# WHAT THE EXERCISE ASKS
Go through the listing below and output exactly the line with "self.issued % DEPTH", the line with "if self.flight <", and each line between; omit the rest.

# EXERCISE INPUT
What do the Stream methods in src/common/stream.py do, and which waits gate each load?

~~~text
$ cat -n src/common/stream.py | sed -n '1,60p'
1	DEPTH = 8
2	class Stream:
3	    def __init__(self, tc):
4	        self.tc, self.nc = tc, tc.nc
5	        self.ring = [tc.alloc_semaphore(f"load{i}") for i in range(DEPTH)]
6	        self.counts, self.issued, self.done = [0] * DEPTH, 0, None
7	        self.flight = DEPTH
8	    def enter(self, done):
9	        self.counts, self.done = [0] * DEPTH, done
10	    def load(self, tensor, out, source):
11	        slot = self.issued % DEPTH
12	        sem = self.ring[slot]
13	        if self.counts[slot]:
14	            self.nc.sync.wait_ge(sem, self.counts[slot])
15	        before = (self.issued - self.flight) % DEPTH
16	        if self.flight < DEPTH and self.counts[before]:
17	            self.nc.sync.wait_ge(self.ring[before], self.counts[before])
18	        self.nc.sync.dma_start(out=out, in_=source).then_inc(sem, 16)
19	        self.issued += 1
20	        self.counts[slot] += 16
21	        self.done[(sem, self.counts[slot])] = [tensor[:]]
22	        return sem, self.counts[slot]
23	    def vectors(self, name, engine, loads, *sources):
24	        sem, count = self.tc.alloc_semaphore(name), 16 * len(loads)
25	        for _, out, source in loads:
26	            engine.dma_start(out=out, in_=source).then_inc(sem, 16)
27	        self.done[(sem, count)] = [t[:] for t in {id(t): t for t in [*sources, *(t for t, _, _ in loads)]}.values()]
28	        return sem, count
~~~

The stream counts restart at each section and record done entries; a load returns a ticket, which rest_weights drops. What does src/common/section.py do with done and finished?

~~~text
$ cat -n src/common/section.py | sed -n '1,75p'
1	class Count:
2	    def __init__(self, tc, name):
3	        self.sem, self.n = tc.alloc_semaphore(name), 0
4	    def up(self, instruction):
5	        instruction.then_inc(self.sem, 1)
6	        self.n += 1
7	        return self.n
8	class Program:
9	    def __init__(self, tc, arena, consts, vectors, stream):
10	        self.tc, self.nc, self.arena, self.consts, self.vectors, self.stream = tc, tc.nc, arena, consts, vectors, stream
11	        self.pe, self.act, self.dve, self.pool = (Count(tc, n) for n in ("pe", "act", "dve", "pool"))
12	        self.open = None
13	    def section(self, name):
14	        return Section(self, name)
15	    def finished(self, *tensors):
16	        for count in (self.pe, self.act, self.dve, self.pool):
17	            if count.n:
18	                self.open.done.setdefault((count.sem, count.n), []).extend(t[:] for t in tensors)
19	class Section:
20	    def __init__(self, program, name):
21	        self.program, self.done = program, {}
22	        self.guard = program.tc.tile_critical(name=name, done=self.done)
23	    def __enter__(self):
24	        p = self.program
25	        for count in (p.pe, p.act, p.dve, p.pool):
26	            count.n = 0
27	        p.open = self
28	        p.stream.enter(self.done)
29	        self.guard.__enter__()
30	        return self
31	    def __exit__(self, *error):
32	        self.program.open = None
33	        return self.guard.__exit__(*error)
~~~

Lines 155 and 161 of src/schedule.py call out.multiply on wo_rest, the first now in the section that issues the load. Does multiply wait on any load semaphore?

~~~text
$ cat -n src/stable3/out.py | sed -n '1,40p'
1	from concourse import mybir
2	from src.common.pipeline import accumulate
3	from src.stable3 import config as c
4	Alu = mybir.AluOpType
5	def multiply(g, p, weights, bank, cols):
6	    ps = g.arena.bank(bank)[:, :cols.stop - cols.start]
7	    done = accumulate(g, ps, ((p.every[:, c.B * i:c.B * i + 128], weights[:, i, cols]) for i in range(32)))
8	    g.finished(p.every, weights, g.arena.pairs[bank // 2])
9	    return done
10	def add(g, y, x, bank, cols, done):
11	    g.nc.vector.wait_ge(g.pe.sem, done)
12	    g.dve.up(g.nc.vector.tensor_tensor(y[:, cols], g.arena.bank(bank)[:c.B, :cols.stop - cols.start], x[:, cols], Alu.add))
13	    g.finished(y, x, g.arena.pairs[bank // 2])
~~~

# RESPONSE TO THE TASK
11	        slot = self.issued % DEPTH
12	        sem = self.ring[slot]
13	        if self.counts[slot]:
14	            self.nc.sync.wait_ge(sem, self.counts[slot])
15	        before = (self.issued - self.flight) % DEPTH
16	        if self.flight < DEPTH and self.counts[before]:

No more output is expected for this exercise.